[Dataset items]
-=-=-

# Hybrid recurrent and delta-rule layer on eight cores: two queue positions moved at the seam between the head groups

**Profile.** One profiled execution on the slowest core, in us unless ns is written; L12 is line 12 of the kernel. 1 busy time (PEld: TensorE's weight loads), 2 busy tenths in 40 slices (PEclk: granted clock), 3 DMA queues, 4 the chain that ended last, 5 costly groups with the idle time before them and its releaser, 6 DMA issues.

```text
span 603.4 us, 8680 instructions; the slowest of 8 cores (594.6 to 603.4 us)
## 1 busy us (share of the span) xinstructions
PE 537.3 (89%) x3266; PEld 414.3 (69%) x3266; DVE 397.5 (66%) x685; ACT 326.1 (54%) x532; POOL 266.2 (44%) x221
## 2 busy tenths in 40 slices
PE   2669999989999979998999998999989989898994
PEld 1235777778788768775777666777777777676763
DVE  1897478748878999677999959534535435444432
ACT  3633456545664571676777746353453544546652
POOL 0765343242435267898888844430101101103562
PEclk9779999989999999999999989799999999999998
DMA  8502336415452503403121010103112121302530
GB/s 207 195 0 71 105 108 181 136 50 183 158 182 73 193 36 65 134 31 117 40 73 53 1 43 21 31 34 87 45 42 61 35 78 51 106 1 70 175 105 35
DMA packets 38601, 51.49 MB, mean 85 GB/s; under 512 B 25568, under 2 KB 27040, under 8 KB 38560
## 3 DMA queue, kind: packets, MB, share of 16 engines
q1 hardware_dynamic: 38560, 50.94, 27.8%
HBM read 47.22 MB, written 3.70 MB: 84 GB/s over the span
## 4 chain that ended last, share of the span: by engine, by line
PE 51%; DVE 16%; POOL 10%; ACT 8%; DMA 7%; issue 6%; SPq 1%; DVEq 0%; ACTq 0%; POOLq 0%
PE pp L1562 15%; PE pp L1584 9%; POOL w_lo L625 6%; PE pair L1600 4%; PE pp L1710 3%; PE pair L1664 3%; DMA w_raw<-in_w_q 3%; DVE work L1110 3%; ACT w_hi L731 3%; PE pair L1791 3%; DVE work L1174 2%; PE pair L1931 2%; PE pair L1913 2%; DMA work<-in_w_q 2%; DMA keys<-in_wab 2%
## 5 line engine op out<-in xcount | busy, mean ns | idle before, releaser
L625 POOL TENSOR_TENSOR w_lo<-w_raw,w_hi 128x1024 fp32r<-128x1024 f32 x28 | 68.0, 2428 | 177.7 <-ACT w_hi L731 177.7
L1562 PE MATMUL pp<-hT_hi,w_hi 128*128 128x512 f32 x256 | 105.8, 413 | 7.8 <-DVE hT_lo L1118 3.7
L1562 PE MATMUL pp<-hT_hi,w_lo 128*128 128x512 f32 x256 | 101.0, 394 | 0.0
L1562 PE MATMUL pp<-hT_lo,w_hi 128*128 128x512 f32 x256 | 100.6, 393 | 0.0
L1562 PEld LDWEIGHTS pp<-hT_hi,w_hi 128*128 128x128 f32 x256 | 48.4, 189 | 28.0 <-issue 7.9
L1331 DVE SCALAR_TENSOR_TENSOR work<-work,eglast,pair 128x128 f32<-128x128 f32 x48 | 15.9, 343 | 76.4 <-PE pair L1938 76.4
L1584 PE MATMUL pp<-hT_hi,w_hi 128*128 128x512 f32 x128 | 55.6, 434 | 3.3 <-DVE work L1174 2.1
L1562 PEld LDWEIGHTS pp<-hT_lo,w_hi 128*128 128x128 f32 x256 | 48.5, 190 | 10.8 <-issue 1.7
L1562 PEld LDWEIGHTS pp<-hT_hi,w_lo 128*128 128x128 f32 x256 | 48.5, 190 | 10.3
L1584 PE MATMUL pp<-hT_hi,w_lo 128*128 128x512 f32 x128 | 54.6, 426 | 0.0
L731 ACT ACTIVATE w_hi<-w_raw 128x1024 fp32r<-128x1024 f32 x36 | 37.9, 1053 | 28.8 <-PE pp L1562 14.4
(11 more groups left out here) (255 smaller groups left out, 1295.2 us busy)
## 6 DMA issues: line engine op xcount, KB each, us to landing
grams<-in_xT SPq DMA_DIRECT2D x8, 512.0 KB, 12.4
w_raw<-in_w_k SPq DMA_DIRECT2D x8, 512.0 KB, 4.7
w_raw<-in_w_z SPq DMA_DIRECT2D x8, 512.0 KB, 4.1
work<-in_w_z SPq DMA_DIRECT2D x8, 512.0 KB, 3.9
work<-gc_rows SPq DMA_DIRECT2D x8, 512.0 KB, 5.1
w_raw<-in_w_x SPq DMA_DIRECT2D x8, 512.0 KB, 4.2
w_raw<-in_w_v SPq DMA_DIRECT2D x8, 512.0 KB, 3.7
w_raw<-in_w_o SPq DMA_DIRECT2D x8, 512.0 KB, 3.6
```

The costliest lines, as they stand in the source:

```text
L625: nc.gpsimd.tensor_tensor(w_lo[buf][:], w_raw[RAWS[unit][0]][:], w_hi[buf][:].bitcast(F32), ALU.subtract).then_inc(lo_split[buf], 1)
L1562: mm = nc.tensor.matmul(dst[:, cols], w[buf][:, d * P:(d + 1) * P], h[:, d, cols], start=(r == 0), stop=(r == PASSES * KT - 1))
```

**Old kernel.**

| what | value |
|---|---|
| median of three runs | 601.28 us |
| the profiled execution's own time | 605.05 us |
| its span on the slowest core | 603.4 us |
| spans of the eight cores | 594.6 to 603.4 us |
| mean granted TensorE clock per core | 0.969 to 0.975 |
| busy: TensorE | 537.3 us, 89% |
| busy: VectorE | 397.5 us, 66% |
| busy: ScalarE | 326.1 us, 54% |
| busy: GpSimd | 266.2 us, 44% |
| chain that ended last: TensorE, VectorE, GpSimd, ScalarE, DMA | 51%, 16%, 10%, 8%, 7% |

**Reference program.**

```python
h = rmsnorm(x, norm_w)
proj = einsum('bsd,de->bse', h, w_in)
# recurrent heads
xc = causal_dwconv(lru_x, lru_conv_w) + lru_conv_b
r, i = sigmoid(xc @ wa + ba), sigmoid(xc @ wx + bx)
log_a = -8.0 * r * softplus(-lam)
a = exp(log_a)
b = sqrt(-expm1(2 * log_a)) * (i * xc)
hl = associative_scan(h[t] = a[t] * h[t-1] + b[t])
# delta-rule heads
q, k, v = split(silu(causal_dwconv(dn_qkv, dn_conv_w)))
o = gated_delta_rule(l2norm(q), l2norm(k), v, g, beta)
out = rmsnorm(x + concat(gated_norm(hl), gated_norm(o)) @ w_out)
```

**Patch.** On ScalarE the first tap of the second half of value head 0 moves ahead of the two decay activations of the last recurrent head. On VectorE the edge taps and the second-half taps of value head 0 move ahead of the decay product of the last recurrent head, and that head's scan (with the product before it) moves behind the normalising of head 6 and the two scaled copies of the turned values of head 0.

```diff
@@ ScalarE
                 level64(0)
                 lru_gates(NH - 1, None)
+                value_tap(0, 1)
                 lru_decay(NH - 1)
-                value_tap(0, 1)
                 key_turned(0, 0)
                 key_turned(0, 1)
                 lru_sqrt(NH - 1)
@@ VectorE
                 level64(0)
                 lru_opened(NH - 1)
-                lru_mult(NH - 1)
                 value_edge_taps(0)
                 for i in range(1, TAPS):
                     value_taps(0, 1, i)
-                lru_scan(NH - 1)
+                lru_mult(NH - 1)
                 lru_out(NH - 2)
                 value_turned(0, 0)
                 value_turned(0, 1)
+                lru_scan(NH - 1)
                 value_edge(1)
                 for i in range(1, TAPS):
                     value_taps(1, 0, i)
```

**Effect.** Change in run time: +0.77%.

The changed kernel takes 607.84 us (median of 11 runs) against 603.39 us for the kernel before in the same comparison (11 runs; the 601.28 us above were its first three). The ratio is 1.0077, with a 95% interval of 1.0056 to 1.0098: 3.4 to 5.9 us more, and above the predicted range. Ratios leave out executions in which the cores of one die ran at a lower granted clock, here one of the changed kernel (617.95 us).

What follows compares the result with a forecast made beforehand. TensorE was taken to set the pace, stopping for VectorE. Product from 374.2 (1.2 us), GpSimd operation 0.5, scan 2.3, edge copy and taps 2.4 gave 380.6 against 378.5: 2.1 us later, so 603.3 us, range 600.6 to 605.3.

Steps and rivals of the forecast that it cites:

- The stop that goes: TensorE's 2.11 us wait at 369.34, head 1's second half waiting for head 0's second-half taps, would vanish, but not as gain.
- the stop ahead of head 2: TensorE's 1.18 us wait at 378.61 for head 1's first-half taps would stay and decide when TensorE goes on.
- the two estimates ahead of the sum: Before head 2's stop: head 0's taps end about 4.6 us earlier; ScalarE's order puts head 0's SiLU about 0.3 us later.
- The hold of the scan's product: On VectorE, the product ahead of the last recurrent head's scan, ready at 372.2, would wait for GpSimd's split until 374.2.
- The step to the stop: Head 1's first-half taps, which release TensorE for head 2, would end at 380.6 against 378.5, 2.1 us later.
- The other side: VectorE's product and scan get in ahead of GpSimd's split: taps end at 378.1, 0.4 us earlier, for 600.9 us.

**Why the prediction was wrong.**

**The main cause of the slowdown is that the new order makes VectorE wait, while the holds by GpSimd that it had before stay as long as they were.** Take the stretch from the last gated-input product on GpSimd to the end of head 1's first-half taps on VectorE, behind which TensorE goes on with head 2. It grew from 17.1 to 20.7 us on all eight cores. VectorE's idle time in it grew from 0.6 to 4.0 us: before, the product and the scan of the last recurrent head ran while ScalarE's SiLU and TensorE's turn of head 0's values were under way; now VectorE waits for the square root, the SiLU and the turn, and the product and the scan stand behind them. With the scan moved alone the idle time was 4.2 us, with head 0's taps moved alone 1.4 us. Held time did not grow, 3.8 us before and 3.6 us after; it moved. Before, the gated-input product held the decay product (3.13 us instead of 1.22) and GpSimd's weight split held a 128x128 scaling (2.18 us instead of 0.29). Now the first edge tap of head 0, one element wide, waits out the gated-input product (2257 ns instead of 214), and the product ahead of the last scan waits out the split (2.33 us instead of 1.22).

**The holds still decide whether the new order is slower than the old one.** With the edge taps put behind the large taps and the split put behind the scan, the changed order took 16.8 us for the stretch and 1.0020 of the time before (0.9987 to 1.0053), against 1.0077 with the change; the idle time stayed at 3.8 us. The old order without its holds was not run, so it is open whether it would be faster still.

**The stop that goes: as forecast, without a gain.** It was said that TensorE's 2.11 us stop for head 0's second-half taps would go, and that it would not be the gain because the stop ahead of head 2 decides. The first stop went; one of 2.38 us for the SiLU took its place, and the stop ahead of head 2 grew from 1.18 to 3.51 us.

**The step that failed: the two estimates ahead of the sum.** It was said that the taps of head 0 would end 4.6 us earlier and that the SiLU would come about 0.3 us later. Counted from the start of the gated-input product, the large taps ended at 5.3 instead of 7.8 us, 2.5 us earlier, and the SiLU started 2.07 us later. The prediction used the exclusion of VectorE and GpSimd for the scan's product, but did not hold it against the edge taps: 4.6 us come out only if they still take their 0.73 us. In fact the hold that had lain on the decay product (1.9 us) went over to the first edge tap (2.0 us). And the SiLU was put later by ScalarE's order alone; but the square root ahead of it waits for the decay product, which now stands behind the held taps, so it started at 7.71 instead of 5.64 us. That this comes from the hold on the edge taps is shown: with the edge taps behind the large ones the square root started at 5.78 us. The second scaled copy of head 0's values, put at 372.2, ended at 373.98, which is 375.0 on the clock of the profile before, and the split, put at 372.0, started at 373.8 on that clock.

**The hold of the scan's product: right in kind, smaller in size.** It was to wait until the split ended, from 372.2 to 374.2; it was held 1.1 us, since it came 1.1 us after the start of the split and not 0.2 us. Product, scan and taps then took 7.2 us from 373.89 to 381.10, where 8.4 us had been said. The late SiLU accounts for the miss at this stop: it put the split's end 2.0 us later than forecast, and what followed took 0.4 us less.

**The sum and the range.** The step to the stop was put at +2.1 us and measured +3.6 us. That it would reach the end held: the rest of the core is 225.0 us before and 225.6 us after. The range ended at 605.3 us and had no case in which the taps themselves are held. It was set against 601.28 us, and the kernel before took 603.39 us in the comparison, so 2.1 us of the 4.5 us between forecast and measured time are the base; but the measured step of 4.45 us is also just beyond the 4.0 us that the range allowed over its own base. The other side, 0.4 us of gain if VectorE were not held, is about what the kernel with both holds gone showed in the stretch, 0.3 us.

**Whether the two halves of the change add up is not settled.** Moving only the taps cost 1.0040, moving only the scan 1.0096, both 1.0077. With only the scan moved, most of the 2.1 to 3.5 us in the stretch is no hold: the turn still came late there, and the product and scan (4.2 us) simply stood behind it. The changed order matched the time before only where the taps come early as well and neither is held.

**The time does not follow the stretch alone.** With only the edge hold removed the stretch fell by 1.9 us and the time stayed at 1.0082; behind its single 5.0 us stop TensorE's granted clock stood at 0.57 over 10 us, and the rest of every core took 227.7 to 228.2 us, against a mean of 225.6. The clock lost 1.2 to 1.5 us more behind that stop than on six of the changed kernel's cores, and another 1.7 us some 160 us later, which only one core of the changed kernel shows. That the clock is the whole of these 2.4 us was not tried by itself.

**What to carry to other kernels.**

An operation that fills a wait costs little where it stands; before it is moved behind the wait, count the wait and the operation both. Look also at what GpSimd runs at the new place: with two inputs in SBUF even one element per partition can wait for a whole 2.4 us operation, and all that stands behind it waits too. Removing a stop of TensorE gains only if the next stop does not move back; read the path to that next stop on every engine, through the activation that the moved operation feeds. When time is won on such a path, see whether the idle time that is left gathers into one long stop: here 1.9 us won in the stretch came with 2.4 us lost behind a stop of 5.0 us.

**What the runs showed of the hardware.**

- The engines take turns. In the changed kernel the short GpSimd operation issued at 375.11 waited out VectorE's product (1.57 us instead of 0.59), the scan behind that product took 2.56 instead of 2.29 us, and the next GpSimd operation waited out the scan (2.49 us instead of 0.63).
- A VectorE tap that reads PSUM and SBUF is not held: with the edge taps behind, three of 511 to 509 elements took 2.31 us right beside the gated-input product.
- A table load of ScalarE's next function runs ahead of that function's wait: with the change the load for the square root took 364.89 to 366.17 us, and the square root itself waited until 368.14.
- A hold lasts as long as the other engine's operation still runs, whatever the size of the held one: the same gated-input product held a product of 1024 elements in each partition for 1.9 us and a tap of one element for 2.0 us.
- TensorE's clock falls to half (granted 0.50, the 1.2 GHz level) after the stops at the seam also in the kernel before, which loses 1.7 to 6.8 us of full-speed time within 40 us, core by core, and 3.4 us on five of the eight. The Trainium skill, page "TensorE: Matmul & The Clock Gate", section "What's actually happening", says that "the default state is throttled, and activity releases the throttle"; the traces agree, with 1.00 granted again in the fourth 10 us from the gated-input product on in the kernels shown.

-=-=-

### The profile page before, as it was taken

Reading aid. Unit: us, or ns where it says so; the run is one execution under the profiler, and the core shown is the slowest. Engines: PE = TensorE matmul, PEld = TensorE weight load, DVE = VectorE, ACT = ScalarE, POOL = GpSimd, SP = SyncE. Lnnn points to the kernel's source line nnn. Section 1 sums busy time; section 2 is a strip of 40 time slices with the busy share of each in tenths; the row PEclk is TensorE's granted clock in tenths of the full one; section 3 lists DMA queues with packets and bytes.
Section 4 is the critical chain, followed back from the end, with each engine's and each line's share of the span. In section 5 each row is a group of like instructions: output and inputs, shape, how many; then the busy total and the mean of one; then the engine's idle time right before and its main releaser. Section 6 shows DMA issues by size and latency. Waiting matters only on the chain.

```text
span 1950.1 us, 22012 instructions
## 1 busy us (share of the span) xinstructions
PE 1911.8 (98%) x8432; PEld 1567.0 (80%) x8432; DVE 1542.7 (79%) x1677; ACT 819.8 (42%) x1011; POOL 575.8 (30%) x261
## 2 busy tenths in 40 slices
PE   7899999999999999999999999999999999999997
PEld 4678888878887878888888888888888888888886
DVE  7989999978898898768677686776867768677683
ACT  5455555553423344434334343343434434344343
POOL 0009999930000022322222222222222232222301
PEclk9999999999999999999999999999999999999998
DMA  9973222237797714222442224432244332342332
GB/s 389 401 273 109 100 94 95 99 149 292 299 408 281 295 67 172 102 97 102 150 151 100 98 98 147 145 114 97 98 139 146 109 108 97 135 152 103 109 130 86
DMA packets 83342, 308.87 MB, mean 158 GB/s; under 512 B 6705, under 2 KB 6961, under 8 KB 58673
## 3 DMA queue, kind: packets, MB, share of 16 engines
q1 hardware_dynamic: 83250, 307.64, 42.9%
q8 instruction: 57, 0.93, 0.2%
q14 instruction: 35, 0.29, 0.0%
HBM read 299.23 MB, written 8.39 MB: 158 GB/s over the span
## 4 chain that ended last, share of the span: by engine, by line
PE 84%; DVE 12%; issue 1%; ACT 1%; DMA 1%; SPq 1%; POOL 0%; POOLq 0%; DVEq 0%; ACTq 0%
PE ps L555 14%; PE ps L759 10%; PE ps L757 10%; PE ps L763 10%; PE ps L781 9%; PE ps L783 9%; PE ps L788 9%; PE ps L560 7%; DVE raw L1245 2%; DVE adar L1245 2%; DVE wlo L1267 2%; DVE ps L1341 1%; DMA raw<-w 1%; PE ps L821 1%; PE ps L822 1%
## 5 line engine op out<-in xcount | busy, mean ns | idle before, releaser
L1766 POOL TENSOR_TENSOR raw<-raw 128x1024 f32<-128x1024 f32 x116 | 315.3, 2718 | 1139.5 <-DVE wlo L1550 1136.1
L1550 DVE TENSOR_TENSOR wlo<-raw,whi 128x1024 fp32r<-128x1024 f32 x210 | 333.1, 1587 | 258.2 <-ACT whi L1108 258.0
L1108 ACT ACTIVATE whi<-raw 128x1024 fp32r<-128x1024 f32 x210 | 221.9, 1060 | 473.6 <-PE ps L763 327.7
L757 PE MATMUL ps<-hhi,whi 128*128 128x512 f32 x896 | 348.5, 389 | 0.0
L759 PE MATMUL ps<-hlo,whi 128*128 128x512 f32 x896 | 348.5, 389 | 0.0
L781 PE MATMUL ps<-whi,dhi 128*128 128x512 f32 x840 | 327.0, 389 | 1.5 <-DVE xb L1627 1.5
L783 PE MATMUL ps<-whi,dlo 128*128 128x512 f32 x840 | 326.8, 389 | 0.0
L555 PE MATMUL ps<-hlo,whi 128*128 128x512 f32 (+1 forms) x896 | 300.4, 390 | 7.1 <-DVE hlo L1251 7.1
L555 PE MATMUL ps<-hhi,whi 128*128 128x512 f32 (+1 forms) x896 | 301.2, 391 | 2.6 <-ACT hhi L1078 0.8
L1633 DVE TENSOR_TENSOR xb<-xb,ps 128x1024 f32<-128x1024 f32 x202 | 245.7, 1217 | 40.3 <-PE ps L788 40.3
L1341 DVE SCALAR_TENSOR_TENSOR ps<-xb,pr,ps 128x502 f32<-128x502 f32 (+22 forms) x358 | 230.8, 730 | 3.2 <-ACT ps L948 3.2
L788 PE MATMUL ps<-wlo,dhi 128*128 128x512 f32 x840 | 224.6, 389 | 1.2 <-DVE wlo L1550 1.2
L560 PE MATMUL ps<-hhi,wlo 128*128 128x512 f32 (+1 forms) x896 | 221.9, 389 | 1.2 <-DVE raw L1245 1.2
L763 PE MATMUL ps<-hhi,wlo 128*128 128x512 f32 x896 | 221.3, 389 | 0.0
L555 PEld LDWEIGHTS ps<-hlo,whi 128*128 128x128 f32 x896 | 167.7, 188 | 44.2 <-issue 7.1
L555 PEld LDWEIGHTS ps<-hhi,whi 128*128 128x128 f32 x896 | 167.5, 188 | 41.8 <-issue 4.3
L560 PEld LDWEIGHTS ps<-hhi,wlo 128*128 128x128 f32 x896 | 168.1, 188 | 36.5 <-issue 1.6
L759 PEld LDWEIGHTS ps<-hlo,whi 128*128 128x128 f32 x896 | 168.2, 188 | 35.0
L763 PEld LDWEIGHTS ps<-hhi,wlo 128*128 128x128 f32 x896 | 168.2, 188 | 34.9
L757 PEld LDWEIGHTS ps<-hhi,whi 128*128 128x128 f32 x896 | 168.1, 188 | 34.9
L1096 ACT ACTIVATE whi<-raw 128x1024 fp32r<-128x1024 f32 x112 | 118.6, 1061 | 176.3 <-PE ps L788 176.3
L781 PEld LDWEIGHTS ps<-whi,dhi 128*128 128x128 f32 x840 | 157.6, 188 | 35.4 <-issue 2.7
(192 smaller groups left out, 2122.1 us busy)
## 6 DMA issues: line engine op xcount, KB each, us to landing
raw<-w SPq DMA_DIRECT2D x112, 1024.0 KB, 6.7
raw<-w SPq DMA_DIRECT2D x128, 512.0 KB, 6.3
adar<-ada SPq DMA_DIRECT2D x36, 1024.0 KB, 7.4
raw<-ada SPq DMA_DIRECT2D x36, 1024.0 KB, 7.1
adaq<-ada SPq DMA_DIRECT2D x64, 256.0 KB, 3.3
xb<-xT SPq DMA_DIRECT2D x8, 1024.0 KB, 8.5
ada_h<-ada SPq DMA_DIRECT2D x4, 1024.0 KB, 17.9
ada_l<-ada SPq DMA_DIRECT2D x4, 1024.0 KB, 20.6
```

-=-=-

• [PROBLEM] Each line above that includes the word "kernels" is to be copied.

• [ANSWER]
**What to carry to other kernels.**
- TensorE's clock falls to half (granted 0.50, the 1.2 GHz level) after the stops at the seam also in the kernel before, which loses 1.7 to 6.8 us of full-speed time within 40 us, core by core, and 3.4 us on five of the eight. The Trainium skill, page "TensorE: Matmul & The Clock Gate", section "What's actually happening", says that "the default state is throttled, and activity releases the throttle"; the traces agree, with 1.00 granted again in the fourth 10 us from the gated-input product on in the kernels shown.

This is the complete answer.